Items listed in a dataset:

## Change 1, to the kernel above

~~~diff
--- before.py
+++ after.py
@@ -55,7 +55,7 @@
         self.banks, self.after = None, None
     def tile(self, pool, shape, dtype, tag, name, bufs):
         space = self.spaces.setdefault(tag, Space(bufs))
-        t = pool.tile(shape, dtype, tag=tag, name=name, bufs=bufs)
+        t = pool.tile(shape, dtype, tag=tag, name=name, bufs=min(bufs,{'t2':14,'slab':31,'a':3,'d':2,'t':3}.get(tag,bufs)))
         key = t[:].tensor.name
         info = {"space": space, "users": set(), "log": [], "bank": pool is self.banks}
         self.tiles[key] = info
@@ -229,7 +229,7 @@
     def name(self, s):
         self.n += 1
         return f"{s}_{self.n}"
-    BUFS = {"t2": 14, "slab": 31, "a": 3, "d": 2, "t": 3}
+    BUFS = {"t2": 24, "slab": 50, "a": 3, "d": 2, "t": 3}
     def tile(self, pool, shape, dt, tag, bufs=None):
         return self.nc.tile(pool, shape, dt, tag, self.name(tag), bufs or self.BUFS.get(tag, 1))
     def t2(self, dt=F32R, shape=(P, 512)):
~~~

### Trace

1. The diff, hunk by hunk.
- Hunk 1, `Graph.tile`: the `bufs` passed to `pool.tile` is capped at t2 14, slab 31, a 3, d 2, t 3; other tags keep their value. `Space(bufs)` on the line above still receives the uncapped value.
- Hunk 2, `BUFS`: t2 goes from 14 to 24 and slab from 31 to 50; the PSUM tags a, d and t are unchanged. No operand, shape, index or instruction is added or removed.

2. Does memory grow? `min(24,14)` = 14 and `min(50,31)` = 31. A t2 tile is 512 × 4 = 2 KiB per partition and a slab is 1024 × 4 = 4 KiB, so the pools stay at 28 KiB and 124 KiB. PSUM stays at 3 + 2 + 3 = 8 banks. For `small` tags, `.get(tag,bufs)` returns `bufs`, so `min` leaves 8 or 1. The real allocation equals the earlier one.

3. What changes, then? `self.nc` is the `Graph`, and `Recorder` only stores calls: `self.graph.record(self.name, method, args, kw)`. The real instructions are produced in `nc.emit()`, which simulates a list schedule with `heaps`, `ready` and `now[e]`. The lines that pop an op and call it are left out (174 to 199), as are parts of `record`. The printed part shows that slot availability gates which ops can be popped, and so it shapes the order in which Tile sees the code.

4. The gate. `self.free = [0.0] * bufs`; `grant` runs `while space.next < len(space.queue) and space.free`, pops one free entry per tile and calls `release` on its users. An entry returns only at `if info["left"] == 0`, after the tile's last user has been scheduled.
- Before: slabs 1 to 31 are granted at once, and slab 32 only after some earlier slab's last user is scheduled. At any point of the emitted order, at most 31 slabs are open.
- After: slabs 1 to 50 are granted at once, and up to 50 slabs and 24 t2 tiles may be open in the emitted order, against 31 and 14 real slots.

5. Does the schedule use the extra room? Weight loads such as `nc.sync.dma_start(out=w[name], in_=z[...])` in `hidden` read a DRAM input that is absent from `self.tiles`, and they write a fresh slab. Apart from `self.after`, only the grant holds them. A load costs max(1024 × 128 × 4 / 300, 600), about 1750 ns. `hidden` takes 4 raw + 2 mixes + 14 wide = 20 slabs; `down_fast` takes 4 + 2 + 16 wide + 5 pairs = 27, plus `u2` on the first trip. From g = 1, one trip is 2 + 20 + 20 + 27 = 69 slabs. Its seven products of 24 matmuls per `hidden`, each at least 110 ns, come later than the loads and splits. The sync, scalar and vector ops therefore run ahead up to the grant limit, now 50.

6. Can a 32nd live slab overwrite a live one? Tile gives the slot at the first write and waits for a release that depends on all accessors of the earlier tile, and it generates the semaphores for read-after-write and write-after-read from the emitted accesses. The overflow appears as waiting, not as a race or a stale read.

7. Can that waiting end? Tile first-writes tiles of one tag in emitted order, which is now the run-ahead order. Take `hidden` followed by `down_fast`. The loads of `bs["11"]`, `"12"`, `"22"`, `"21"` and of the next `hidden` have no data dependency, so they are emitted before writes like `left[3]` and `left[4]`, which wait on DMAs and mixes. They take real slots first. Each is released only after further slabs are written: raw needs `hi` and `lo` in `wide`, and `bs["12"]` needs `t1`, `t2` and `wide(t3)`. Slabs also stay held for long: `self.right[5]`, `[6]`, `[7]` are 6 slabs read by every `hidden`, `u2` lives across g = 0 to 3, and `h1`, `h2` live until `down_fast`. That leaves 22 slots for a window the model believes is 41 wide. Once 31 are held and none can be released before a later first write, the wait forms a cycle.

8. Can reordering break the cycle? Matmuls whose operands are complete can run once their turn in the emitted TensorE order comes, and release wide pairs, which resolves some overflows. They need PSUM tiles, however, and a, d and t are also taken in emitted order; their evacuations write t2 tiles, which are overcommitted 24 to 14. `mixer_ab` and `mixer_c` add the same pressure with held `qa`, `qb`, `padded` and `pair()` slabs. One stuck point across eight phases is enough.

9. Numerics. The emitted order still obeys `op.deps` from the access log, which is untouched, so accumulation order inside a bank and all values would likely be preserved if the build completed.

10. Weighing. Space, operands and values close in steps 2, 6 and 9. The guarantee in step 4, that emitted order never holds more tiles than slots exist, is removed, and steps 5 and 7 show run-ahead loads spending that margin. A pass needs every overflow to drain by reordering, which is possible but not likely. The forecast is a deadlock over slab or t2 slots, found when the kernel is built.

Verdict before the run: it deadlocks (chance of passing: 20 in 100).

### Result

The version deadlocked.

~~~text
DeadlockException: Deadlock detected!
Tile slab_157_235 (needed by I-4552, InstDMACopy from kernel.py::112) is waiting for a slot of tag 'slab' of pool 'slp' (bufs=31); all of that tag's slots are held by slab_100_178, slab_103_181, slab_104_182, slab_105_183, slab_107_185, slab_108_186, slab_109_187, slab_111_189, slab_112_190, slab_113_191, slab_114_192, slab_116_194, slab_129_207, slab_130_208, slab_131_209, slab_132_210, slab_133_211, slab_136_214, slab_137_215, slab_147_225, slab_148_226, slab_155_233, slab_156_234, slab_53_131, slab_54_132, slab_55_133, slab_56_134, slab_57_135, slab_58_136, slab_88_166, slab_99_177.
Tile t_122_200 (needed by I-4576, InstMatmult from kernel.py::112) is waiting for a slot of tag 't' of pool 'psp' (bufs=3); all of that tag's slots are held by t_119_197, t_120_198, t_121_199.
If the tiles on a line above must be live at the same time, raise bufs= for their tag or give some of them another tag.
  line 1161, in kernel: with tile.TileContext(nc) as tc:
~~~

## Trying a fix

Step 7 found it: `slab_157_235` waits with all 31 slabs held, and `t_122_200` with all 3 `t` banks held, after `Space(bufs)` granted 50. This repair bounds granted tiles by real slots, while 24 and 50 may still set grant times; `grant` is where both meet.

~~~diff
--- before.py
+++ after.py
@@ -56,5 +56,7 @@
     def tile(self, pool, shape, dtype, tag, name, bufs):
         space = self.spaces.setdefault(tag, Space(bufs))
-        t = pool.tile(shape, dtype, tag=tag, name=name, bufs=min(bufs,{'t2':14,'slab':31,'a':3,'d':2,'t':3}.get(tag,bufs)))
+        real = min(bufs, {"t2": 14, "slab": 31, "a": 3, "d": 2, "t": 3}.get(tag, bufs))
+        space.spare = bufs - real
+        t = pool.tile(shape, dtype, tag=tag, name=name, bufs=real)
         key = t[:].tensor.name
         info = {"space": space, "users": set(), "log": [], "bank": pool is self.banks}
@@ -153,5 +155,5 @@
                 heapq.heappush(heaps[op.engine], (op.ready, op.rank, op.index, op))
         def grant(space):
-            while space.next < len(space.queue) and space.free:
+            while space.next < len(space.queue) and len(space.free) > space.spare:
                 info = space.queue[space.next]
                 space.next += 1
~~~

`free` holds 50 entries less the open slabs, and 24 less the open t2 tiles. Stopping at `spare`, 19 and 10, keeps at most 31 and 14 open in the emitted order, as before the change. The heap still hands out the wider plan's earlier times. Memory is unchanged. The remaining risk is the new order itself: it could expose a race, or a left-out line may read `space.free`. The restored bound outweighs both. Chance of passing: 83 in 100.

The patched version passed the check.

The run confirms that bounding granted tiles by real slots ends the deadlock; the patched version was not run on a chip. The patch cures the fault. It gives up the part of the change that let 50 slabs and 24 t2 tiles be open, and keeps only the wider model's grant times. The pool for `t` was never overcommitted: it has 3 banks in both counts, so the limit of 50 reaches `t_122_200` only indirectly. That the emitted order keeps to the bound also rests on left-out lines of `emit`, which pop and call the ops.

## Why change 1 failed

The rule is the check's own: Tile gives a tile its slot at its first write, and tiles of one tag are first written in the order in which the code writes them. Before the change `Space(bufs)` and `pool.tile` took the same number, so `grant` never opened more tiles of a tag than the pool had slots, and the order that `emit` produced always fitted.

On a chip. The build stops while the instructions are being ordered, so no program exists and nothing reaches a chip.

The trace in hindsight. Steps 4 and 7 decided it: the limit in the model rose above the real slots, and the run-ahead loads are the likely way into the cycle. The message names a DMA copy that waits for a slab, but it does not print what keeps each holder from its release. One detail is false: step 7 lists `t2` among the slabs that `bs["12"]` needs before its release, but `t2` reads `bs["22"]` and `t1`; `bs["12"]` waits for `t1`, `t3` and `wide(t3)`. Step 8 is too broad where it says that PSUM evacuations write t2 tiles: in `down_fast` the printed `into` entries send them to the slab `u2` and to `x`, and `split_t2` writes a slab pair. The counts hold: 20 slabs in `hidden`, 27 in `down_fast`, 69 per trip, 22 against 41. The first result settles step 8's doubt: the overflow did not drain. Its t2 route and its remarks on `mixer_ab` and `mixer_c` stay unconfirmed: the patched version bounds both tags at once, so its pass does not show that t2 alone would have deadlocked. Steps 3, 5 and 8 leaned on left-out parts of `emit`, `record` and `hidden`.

#### Problem requirements
Every line above that includes the word "their" should be listed.

#### Response
- Hunk 1, `Graph.tile`: the `bufs` passed to `pool.tile` is capped at t2 14, slab 31, a 3, d 2, t 3; other tags keep their value. `Space(bufs)` on the line above still receives the uncapped value.
8. Can reordering break the cycle? Matmuls whose operands are complete can run once their turn in the emitted TensorE order comes, and release wide pairs, which resolves some overflows. They need PSUM tiles, however, and a, d and t are also taken in emitted order; their evacuations write t2 tiles, which are overcommitted 24 to 14. `mixer_ab` and `mixer_c` add the same pressure with held `qa`, `qb`, `padded` and `pair()` slabs. One stuck point across eight phases is enough.
If the tiles on a line above must be live at the same time, raise bufs= for their tag or give some of them another tag.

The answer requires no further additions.